→ Exercise requirements
Although the data below holds other lines too, output only those from the line with "2918.89 us |" up to and including the line with "### One profiled run, no edit", exactly as they appear.

──────────────────────────────

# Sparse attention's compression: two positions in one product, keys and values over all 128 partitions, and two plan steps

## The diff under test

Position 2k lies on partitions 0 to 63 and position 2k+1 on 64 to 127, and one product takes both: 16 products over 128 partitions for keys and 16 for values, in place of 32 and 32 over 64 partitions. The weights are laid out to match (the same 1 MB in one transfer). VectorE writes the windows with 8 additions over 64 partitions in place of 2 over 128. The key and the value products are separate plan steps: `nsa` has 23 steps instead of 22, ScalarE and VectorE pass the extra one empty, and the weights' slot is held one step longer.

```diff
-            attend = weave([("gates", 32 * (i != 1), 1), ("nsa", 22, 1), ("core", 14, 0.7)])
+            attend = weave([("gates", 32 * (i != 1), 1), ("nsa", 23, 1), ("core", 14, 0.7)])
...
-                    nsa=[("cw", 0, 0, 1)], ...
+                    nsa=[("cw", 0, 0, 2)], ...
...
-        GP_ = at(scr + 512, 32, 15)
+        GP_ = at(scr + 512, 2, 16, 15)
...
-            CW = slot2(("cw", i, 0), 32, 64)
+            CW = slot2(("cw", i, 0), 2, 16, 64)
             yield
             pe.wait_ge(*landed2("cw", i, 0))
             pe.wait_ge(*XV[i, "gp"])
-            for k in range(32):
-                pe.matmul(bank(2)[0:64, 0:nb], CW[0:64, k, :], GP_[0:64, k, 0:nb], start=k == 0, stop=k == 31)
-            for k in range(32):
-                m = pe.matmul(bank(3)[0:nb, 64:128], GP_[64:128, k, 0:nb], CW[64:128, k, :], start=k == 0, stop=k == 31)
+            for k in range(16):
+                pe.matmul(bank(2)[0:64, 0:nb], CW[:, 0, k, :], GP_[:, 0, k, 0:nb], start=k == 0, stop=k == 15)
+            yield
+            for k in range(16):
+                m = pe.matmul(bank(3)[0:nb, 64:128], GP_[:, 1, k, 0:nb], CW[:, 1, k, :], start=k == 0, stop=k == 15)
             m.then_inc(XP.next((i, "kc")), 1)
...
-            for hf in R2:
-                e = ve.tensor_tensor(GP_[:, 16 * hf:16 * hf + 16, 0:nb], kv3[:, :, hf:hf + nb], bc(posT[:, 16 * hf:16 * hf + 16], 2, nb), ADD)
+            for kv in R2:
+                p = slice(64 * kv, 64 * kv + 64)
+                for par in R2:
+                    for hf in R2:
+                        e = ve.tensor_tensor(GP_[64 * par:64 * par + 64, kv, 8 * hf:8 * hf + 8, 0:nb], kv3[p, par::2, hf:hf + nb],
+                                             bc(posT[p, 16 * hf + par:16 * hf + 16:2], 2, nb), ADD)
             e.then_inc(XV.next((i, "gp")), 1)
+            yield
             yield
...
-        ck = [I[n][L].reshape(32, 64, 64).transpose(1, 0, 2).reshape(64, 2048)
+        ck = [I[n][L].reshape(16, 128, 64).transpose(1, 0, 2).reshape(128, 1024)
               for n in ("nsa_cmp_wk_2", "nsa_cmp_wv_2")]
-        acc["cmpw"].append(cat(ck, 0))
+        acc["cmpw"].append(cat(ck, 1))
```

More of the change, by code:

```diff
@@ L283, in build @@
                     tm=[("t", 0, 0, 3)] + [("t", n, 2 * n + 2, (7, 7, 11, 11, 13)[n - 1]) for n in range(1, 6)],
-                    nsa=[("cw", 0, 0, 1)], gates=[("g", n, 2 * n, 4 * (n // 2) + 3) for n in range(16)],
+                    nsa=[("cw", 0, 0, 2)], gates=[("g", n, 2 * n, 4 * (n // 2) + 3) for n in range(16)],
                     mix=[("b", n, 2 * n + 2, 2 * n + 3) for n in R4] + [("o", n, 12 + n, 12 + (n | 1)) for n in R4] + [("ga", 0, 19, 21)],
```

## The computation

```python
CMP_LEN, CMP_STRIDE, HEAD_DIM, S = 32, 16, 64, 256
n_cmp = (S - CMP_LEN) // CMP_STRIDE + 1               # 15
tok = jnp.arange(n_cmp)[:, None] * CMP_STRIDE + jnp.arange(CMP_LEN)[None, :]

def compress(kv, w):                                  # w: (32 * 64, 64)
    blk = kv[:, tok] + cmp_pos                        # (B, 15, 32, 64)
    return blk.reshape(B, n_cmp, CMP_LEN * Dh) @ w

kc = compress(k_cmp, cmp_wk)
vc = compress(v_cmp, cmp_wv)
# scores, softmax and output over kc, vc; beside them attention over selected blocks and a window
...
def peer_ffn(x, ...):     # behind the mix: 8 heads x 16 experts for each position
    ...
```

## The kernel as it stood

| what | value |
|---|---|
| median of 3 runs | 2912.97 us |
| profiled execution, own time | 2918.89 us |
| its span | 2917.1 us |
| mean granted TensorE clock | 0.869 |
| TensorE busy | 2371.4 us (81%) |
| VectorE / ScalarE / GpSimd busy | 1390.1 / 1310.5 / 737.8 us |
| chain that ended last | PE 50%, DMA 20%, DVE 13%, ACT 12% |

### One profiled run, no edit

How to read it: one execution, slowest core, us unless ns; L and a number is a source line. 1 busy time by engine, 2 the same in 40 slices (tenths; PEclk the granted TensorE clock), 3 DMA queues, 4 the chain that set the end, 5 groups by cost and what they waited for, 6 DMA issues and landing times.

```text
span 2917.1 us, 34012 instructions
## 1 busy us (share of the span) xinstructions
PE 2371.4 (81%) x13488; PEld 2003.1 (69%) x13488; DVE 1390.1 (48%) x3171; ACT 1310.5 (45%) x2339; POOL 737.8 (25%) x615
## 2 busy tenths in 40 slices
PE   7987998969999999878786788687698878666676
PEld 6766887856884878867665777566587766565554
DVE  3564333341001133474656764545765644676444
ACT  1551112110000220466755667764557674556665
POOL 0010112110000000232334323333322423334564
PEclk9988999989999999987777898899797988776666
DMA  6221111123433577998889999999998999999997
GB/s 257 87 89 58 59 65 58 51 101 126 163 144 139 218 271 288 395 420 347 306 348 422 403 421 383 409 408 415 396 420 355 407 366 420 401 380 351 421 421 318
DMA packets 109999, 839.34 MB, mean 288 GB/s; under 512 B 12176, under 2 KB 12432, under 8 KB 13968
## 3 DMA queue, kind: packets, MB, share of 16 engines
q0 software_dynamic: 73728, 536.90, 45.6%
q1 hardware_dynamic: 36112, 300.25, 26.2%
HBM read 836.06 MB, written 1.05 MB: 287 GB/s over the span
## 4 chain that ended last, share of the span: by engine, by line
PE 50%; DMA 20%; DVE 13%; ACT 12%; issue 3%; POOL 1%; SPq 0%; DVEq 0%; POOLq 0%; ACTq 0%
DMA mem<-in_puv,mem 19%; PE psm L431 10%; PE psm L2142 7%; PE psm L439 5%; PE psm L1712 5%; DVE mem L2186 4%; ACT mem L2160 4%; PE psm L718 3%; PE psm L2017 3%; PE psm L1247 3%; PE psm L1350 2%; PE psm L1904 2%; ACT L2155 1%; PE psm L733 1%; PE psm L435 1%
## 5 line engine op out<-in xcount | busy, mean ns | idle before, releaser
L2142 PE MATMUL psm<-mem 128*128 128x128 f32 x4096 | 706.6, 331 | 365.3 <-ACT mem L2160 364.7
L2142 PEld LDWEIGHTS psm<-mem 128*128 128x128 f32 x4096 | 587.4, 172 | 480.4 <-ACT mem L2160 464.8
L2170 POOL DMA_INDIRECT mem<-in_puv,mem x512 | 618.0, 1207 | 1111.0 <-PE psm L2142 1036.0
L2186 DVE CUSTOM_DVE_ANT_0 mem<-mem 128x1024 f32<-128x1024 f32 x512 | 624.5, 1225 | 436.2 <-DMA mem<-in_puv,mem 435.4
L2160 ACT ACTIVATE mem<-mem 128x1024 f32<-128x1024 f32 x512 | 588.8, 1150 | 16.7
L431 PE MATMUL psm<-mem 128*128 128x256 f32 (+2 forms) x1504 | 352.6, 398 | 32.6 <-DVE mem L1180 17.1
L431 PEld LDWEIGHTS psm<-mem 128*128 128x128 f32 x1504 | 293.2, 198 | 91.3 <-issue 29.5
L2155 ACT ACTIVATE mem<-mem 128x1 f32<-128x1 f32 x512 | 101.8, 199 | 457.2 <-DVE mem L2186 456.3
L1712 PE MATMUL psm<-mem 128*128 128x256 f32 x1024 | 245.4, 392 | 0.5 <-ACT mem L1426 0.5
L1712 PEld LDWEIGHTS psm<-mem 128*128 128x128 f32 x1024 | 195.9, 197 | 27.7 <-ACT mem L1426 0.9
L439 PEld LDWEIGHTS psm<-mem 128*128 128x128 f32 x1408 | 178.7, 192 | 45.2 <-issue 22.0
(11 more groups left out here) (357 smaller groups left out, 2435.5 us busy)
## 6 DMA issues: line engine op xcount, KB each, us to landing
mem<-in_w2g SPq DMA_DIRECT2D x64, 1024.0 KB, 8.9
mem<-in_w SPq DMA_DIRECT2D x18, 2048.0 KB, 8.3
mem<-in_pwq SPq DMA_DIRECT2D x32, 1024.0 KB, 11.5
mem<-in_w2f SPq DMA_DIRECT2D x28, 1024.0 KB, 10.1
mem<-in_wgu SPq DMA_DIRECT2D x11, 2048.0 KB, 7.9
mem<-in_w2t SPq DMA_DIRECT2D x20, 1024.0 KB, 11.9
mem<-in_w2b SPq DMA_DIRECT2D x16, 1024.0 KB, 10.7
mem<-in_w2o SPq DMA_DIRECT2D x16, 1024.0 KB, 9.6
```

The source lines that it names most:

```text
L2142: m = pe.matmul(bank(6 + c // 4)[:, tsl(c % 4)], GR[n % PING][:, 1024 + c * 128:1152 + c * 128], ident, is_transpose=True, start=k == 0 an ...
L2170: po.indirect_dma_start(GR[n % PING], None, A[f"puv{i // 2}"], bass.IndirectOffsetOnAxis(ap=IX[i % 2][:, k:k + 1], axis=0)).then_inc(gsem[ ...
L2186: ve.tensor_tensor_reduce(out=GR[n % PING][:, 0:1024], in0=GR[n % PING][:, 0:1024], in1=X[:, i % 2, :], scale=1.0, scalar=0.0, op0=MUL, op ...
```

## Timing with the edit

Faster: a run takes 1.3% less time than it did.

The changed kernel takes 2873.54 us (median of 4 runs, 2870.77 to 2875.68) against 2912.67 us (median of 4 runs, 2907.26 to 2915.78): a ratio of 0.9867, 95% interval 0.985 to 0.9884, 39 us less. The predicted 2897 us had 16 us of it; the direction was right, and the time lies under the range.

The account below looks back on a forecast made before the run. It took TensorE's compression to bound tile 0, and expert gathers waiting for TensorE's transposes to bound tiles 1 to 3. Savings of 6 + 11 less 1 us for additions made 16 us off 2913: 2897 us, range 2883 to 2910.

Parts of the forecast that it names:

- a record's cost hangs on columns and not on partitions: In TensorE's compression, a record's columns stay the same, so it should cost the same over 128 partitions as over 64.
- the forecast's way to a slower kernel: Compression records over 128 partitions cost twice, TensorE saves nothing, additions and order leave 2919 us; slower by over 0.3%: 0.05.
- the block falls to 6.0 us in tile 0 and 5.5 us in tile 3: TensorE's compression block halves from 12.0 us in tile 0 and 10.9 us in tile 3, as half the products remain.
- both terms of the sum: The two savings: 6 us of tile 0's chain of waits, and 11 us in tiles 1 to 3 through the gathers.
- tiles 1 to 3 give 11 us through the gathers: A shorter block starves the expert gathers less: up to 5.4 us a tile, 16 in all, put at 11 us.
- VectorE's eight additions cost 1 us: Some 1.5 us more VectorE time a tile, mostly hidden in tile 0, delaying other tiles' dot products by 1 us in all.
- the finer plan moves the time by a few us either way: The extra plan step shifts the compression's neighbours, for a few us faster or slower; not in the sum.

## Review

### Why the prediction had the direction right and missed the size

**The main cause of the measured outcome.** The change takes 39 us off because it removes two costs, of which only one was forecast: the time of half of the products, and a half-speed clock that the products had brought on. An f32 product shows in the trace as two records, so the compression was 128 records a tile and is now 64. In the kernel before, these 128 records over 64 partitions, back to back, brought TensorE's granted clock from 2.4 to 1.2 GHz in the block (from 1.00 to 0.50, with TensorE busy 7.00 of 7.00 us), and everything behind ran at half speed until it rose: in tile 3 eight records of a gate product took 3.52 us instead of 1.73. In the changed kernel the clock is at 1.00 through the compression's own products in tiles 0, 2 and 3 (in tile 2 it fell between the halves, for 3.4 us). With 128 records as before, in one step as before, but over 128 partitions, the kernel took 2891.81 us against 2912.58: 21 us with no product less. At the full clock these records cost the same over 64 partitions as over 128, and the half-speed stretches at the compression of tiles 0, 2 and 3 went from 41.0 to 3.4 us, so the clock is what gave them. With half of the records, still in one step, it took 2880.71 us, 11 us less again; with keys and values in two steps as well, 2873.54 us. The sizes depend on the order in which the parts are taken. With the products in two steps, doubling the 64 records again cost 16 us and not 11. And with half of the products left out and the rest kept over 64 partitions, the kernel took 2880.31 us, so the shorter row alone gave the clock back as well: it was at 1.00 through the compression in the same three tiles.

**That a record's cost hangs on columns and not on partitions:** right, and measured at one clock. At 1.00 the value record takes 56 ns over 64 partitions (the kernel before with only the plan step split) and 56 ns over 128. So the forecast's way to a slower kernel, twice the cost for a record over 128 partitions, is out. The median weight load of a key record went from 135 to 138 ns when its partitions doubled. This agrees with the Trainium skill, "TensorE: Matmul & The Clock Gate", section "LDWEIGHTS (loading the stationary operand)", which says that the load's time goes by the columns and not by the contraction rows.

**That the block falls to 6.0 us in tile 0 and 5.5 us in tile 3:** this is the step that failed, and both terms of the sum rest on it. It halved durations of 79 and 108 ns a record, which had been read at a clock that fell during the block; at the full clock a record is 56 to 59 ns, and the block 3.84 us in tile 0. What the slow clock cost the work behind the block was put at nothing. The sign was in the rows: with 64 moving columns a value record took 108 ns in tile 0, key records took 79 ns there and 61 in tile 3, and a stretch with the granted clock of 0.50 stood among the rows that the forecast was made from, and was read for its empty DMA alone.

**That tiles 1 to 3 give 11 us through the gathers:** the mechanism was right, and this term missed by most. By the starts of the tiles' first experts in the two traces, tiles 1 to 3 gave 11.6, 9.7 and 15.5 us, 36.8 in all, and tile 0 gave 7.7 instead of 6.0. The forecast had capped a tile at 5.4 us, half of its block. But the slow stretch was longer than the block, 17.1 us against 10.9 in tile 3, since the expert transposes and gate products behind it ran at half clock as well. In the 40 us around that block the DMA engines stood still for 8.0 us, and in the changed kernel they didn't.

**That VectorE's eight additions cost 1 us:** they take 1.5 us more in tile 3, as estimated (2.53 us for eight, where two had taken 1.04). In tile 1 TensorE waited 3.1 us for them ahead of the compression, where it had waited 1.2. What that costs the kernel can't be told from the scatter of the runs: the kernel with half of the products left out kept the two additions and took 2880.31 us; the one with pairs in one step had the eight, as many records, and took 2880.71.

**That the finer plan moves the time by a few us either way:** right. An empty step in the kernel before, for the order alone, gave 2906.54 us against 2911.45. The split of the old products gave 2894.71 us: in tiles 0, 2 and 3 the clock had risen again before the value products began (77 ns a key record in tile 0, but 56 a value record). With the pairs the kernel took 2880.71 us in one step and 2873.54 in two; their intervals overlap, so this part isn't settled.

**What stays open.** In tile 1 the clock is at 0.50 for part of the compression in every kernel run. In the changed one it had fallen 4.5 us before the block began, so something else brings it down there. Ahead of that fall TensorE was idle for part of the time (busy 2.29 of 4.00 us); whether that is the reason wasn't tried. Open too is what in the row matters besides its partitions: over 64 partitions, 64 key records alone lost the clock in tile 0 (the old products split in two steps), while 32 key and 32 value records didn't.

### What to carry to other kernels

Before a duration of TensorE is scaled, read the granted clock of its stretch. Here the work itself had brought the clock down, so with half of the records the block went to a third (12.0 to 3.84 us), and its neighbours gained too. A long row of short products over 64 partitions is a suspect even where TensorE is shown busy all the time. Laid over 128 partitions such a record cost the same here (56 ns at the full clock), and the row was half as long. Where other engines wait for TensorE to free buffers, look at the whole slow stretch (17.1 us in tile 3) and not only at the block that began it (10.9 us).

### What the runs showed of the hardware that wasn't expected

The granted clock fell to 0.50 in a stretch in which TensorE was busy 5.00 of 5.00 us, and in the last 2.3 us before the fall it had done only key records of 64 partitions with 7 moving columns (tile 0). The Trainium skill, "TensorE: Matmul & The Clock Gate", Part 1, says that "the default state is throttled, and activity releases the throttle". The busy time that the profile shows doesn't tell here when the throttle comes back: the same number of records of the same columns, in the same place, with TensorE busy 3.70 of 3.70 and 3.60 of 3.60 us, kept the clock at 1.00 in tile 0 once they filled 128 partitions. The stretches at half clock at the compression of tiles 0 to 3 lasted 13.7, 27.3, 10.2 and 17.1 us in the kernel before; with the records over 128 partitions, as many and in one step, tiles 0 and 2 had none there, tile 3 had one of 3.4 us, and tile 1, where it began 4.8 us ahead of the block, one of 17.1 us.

──────────────────────────────

→ Answer box
| profiled execution, own time | 2918.89 us |
| its span | 2917.1 us |
| mean granted TensorE clock | 0.869 |
| TensorE busy | 2371.4 us (81%) |
| VectorE / ScalarE / GpSimd busy | 1390.1 / 1310.5 / 737.8 us |
| chain that ended last | PE 50%, DMA 20%, DVE 13%, ACT 12% |

### One profiled run, no edit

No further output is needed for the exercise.